Task objective
All that is needed is the line containing "out = dict(_drawn_inputs(seed))" together with each line after it, transcribed exactly to the end of the records.

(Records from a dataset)
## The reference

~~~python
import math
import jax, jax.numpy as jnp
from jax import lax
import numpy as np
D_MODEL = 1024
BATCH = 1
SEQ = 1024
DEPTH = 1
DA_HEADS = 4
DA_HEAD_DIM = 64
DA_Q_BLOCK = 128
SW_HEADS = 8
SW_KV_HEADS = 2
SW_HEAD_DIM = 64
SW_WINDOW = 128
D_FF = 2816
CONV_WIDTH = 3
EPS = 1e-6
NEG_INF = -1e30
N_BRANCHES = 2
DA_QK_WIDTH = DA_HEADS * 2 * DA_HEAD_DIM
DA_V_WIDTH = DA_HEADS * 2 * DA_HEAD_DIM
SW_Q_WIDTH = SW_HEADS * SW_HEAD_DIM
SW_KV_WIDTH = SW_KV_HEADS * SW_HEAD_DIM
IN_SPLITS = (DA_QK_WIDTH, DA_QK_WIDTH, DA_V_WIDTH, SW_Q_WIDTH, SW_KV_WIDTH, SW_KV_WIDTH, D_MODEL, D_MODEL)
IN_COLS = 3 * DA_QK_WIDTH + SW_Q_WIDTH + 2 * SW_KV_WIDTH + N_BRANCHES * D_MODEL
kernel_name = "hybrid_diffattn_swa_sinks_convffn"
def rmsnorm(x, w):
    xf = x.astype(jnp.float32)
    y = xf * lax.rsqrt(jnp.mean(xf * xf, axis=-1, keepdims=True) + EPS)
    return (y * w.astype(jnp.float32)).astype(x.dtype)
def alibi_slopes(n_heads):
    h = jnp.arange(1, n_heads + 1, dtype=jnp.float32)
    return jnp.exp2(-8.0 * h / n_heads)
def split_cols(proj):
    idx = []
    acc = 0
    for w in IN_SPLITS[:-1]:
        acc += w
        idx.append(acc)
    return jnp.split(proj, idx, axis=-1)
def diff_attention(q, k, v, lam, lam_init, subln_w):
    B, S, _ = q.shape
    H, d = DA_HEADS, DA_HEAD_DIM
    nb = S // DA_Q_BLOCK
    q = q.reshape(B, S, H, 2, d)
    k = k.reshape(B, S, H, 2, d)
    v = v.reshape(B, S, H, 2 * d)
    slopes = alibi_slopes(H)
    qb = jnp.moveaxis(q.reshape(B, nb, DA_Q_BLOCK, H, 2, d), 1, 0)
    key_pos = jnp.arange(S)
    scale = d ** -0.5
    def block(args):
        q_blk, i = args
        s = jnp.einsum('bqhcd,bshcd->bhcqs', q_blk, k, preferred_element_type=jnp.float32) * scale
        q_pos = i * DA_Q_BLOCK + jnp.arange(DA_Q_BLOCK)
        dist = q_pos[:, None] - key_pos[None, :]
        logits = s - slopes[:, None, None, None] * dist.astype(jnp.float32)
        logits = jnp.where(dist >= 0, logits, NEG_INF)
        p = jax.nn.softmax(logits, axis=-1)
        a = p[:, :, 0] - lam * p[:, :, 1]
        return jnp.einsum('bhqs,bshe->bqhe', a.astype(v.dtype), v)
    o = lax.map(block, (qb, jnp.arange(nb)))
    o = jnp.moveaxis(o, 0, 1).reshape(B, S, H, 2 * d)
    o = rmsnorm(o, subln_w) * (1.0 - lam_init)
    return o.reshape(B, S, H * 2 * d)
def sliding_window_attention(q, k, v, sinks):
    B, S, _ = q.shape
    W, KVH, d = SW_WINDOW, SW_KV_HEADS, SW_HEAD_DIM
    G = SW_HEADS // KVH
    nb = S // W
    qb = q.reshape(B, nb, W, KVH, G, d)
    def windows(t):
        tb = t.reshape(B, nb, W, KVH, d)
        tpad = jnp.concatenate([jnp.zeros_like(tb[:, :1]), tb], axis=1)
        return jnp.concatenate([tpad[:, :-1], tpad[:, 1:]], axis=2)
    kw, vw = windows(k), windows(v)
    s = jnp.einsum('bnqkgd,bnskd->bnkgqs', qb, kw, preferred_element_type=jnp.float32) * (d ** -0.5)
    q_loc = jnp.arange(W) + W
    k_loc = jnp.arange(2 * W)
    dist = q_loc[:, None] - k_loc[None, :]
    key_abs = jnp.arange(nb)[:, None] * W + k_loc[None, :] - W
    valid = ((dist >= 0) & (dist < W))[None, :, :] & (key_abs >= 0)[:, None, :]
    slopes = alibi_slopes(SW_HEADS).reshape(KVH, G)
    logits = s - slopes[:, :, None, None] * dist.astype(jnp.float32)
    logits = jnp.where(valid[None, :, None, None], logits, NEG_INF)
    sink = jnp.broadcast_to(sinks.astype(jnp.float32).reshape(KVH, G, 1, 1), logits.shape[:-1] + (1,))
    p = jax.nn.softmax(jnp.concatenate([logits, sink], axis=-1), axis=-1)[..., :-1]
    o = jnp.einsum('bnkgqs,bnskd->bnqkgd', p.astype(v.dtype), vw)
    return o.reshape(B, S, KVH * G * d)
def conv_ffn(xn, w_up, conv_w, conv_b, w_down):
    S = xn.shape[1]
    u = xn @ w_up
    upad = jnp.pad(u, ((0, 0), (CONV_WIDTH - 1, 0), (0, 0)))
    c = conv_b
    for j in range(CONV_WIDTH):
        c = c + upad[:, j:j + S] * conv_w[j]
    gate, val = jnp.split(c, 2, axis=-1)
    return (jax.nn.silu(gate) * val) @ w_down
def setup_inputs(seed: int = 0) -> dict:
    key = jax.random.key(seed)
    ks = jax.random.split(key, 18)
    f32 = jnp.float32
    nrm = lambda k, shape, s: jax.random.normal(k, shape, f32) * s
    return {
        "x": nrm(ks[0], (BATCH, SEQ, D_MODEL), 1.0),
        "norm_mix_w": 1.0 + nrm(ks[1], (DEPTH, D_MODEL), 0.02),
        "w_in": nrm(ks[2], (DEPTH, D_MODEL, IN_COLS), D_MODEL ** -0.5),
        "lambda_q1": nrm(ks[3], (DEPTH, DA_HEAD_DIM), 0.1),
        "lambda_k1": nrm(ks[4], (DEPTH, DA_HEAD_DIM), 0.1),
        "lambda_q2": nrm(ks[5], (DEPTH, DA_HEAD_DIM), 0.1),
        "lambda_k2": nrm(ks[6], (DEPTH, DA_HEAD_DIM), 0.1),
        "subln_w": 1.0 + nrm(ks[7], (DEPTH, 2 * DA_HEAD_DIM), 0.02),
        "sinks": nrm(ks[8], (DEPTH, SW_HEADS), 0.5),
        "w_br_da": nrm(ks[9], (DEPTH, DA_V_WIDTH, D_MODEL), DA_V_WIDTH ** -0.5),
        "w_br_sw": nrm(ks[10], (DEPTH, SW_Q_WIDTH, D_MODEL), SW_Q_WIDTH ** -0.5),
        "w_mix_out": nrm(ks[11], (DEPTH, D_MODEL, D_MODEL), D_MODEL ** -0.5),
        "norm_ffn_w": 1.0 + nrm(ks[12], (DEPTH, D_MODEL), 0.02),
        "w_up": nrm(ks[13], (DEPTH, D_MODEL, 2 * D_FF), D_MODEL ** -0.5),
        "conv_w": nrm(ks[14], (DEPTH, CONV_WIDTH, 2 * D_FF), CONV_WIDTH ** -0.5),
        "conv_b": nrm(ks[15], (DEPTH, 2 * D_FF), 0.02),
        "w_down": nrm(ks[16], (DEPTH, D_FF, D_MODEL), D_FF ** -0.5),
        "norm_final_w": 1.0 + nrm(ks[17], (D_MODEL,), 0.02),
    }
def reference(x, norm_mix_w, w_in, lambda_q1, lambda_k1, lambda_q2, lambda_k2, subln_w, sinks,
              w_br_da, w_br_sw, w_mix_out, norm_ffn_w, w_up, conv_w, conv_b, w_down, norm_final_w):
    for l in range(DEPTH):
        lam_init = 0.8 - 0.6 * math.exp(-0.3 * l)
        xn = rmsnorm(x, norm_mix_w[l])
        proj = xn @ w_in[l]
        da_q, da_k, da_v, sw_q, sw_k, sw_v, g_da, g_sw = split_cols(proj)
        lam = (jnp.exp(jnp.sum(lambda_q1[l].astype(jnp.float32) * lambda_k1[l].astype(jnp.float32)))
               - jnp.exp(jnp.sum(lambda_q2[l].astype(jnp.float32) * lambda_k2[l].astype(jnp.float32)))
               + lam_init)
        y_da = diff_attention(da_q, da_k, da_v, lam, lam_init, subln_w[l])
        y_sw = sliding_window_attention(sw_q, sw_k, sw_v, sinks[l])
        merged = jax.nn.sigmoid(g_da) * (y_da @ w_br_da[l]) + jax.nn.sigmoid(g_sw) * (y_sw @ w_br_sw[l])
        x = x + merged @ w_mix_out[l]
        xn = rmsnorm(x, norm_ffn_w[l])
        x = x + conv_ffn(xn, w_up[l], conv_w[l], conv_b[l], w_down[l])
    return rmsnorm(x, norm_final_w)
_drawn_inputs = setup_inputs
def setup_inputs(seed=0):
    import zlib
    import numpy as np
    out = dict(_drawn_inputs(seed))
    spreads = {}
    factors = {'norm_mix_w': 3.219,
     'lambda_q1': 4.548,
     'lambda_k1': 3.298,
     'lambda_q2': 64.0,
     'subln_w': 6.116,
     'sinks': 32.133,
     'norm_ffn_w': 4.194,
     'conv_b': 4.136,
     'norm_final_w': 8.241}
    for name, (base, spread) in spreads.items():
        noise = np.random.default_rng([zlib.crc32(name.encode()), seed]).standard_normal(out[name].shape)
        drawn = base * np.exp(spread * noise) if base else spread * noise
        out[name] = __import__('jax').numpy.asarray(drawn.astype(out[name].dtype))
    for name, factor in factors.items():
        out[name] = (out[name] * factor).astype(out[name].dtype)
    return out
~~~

Result of the exercise
    out = dict(_drawn_inputs(seed))
    spreads = {}
    factors = {'norm_mix_w': 3.219,
     'lambda_q1': 4.548,
     'lambda_k1': 3.298,
     'lambda_q2': 64.0,
     'subln_w': 6.116,
     'sinks': 32.133,
     'norm_ffn_w': 4.194,
     'conv_b': 4.136,
     'norm_final_w': 8.241}
    for name, (base, spread) in spreads.items():
        noise = np.random.default_rng([zlib.crc32(name.encode()), seed]).standard_normal(out[name].shape)
        drawn = base * np.exp(spread * noise) if base else spread * noise
        out[name] = __import__('jax').numpy.asarray(drawn.astype(out[name].dtype))
    for name, factor in factors.items():
        out[name] = (out[name] * factor).astype(out[name].dtype)
    return out
~~~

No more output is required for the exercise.